START Provided material
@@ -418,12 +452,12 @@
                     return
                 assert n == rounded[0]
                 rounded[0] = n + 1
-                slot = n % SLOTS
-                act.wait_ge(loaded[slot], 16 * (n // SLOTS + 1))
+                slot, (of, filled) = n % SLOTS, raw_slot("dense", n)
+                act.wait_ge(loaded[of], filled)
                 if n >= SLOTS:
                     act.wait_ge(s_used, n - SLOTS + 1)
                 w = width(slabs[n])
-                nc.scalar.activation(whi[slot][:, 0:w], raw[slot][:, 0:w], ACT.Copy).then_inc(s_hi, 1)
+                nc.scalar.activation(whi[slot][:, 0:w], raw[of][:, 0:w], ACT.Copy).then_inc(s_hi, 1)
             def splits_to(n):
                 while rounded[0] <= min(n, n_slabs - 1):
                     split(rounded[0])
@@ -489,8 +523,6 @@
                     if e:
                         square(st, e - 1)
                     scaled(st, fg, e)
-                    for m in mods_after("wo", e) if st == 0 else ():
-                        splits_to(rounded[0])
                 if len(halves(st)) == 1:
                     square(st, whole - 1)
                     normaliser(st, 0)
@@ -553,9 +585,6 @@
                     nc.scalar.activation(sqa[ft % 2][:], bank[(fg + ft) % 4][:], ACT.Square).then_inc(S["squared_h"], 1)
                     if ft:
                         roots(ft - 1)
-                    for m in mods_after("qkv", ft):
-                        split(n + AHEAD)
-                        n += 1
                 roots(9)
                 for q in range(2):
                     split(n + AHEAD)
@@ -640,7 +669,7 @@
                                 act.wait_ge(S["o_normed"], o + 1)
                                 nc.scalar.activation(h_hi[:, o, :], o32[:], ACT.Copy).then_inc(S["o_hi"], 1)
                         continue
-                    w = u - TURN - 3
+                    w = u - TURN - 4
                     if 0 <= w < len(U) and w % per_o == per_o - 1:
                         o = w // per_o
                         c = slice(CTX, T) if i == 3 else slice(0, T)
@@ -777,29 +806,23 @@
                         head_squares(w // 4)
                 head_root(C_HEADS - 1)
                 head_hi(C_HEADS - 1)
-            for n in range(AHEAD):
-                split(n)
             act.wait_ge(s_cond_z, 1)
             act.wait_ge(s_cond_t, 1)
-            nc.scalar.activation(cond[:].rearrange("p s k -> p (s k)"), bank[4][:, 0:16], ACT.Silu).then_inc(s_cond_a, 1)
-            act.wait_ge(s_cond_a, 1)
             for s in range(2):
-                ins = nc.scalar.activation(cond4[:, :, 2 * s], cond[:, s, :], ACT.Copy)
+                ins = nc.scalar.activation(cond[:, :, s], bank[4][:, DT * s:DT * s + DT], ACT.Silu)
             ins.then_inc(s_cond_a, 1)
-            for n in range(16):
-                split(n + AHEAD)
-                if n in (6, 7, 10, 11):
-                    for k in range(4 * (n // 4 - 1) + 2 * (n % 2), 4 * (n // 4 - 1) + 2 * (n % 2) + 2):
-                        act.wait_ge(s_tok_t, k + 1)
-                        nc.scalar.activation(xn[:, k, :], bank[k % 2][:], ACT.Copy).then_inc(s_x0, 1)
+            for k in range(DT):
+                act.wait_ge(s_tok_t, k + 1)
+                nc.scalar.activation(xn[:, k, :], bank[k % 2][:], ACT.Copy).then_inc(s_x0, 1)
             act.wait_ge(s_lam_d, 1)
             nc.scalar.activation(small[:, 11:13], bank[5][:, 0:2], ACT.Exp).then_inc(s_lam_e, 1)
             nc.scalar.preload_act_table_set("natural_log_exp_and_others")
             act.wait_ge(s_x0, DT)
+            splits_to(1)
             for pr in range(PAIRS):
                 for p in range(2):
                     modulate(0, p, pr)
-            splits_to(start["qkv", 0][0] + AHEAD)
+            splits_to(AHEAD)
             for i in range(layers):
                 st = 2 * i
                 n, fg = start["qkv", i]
END Provided material
## [Problem statement]
Lines from the one with "ins.then_inc(s_cond_a, 1)" through the last line of the listing above: return these exactly, and nothing else.

## [Reply]
             ins.then_inc(s_cond_a, 1)
-            for n in range(16):
-                split(n + AHEAD)
-                if n in (6, 7, 10, 11):
-                    for k in range(4 * (n // 4 - 1) + 2 * (n % 2), 4 * (n // 4 - 1) + 2 * (n % 2) + 2):
-                        act.wait_ge(s_tok_t, k + 1)
-                        nc.scalar.activation(xn[:, k, :], bank[k % 2][:], ACT.Copy).then_inc(s_x0, 1)
+            for k in range(DT):
+                act.wait_ge(s_tok_t, k + 1)
+                nc.scalar.activation(xn[:, k, :], bank[k % 2][:], ACT.Copy).then_inc(s_x0, 1)
             act.wait_ge(s_lam_d, 1)
             nc.scalar.activation(small[:, 11:13], bank[5][:, 0:2], ACT.Exp).then_inc(s_lam_e, 1)
             nc.scalar.preload_act_table_set("natural_log_exp_and_others")
             act.wait_ge(s_x0, DT)
+            splits_to(1)
             for pr in range(PAIRS):
                 for p in range(2):
                     modulate(0, p, pr)
-            splits_to(start["qkv", 0][0] + AHEAD)
+            splits_to(AHEAD)
             for i in range(layers):
                 st = 2 * i
                 n, fg = start["qkv", i]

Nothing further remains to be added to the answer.